#### The task
When a line in the data below includes "build", pick it out and copy it.

#### Provided information
---*---

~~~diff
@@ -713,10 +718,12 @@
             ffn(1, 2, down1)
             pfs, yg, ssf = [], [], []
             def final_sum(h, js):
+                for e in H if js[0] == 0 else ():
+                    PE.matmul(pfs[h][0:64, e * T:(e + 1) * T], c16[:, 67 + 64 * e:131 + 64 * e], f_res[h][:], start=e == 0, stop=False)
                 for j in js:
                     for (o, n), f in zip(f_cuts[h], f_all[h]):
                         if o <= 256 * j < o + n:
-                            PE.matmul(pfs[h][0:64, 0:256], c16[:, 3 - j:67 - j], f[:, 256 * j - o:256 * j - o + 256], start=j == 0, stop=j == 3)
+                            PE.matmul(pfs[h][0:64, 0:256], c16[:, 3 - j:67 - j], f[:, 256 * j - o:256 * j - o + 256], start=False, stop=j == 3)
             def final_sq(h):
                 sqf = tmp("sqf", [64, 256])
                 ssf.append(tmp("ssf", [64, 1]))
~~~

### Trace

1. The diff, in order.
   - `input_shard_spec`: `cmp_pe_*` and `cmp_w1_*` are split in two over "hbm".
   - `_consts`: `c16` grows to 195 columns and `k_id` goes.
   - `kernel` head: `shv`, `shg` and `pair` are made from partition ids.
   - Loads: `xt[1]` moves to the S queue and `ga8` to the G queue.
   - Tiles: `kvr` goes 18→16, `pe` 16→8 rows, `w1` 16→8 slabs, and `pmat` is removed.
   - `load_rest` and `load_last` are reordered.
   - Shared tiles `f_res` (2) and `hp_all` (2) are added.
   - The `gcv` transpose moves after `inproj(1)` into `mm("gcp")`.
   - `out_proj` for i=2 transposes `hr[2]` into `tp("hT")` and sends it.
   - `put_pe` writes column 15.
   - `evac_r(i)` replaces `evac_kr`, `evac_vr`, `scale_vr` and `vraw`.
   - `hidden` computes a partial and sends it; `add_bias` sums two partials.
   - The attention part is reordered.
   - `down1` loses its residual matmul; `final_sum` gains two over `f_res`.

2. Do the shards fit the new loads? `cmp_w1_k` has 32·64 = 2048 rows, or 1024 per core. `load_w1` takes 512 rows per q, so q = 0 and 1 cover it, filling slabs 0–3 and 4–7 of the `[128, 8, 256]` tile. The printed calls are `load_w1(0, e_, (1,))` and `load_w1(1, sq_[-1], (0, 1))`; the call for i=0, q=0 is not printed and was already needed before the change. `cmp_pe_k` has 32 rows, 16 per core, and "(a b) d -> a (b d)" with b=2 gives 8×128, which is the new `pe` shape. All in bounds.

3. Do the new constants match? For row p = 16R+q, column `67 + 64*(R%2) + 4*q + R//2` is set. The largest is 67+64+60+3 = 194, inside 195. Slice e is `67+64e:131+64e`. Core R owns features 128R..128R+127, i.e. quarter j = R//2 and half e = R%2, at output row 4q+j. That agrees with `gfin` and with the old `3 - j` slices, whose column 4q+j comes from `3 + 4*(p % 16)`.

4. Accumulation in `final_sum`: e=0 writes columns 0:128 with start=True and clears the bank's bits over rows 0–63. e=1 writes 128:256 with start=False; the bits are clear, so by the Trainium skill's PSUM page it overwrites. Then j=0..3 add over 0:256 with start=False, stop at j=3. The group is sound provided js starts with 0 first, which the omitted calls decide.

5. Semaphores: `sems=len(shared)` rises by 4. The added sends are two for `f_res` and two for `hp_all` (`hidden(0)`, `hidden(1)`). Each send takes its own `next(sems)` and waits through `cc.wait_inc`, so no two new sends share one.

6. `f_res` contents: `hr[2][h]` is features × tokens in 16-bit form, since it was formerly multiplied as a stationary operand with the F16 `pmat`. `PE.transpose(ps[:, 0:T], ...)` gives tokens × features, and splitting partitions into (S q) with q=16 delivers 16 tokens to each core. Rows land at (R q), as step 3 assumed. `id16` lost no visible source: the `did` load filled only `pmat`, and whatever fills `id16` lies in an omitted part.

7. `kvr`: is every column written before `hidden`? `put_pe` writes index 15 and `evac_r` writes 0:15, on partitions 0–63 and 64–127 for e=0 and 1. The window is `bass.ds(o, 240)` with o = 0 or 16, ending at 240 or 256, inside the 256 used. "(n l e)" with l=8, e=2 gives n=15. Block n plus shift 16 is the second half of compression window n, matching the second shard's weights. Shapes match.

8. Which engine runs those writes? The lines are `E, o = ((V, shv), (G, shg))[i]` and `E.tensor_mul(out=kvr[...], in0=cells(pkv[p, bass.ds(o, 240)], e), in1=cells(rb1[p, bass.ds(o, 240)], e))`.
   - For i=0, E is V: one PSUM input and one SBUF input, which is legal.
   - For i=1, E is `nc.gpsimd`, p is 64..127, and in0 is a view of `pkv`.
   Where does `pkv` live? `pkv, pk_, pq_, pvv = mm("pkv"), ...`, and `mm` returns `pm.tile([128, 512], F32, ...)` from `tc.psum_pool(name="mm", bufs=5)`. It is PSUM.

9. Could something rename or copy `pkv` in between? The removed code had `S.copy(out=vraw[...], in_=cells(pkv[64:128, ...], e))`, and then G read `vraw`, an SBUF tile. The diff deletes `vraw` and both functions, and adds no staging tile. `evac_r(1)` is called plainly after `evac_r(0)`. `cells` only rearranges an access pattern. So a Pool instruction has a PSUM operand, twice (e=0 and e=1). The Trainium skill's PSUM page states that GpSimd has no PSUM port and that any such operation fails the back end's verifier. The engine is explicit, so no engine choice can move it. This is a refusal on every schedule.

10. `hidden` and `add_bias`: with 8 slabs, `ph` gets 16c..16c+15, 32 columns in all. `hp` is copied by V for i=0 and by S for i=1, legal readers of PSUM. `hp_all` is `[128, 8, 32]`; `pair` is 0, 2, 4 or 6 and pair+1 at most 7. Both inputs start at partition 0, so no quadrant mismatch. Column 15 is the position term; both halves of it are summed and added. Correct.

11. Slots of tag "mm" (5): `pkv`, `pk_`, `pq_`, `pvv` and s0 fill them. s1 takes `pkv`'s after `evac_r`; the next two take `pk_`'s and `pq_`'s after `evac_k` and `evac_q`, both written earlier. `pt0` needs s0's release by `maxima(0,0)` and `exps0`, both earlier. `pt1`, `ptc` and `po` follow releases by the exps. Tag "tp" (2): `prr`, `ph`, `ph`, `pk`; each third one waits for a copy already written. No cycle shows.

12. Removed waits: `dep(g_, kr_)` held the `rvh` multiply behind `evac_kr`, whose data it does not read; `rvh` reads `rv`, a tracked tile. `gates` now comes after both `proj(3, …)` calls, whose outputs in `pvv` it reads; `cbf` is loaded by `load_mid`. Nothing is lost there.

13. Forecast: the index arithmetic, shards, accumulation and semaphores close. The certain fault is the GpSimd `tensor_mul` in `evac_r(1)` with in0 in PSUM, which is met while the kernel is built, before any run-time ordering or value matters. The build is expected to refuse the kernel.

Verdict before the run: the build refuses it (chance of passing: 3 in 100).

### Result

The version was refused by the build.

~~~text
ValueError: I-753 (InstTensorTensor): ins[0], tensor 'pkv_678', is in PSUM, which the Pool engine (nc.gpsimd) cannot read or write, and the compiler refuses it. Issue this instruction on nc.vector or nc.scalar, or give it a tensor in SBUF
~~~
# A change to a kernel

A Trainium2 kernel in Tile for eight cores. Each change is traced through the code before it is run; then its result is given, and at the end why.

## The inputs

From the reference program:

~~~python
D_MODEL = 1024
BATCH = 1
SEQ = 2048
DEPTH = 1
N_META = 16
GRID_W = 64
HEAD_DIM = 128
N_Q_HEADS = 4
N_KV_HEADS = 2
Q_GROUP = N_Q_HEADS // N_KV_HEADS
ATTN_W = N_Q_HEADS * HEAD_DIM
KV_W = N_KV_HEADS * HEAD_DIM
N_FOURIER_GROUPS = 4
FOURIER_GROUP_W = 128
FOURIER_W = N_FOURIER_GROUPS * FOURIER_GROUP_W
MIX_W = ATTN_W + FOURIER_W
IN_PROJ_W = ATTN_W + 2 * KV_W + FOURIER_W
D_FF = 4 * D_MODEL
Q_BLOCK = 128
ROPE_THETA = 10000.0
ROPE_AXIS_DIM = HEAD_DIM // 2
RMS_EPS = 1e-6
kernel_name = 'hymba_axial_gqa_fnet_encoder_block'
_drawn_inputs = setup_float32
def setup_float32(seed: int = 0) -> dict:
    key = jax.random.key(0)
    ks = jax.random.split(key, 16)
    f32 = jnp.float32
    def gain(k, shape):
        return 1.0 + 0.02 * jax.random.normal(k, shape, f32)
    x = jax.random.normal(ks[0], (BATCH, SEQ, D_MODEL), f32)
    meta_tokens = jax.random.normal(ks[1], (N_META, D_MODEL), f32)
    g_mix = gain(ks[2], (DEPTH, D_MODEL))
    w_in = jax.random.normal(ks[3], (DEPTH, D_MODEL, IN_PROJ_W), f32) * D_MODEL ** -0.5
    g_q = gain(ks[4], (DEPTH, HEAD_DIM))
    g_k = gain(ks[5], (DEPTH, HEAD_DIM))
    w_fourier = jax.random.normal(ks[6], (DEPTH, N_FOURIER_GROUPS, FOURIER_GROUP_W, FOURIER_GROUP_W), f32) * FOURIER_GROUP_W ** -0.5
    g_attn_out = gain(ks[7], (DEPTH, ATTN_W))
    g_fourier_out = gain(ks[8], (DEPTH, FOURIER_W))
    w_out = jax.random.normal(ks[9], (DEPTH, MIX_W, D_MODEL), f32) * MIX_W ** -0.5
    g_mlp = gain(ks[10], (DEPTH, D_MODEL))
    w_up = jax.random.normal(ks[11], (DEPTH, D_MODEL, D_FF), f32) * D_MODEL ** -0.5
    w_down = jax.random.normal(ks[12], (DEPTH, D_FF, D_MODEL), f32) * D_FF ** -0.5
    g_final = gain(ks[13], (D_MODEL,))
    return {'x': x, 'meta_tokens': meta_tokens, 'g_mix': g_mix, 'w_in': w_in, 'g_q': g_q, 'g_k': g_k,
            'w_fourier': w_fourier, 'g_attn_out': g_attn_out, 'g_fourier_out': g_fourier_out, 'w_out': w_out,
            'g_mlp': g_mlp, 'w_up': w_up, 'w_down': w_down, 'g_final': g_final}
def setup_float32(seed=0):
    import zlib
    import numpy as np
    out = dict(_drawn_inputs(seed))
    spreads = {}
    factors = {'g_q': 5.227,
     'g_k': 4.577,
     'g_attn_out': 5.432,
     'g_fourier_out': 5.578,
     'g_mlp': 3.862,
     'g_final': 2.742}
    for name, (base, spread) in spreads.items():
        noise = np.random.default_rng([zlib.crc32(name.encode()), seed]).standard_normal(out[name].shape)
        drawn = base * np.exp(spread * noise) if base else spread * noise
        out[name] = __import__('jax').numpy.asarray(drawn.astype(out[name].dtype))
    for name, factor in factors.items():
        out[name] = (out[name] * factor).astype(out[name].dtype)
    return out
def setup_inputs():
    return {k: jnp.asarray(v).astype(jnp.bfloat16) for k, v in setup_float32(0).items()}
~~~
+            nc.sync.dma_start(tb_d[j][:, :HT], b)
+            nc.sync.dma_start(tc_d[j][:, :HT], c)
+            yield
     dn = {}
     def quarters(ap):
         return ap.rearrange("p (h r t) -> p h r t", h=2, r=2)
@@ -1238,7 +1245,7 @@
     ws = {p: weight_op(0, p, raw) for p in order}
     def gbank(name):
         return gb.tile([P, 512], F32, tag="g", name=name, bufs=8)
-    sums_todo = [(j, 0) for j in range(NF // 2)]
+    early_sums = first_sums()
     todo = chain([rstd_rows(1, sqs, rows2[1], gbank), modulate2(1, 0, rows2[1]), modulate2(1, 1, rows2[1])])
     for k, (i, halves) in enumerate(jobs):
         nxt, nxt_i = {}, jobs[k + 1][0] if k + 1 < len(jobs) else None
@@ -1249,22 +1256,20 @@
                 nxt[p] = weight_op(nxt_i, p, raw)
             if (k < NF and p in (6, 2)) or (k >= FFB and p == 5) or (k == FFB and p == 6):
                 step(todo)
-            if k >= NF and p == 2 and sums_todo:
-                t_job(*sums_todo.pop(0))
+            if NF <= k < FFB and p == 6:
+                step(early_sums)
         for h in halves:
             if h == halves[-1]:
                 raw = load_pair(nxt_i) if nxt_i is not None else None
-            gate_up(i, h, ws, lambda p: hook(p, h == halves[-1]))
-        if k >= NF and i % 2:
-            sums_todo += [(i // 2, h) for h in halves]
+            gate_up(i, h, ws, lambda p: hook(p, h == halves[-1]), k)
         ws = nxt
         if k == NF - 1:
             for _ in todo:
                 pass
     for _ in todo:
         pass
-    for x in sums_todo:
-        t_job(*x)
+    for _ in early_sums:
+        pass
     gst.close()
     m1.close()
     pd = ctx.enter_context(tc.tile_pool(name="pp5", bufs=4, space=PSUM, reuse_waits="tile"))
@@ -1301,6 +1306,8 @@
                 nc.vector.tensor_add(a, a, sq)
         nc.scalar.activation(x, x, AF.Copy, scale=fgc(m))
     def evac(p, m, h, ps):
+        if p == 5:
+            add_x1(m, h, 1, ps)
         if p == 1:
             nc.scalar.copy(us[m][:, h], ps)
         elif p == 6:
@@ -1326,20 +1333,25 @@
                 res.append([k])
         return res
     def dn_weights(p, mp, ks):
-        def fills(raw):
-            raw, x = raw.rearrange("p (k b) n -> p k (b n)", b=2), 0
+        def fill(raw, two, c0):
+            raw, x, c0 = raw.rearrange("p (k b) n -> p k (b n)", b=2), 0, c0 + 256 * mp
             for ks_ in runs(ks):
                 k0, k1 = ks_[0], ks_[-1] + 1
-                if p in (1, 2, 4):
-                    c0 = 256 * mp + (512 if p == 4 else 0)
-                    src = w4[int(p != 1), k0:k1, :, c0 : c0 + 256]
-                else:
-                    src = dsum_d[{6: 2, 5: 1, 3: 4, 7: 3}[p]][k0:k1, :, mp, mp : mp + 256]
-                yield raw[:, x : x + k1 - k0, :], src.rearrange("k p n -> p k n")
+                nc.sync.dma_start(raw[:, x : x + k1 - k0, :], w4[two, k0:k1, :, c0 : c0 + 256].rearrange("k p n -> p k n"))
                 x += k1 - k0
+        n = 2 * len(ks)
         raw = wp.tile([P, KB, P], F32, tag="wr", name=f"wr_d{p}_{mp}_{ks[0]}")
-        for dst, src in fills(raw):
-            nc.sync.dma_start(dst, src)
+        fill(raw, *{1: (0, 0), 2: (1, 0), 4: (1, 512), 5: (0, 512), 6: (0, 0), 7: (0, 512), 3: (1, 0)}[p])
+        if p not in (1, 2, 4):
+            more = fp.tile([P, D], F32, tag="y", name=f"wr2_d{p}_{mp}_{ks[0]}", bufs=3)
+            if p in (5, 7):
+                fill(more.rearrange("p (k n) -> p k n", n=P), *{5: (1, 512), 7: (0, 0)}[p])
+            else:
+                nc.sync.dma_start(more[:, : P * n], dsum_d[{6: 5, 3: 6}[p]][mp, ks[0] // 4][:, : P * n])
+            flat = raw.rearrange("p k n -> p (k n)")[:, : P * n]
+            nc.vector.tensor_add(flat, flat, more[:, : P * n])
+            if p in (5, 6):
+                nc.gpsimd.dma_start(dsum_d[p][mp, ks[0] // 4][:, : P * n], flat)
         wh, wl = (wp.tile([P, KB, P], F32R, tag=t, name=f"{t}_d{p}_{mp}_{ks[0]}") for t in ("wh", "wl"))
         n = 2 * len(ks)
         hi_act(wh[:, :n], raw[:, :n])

---*---

#### Solution for this problem
13. Forecast: the index arithmetic, shards, accumulation and semaphores close. The certain fault is the GpSimd `tensor_mul` in `evac_r(1)` with in0 in PSUM, which is met while the kernel is built, before any run-time ordering or value matters. The build is expected to refuse the kernel.
Verdict before the run: the build refuses it (chance of passing: 3 in 100).
The version was refused by the build.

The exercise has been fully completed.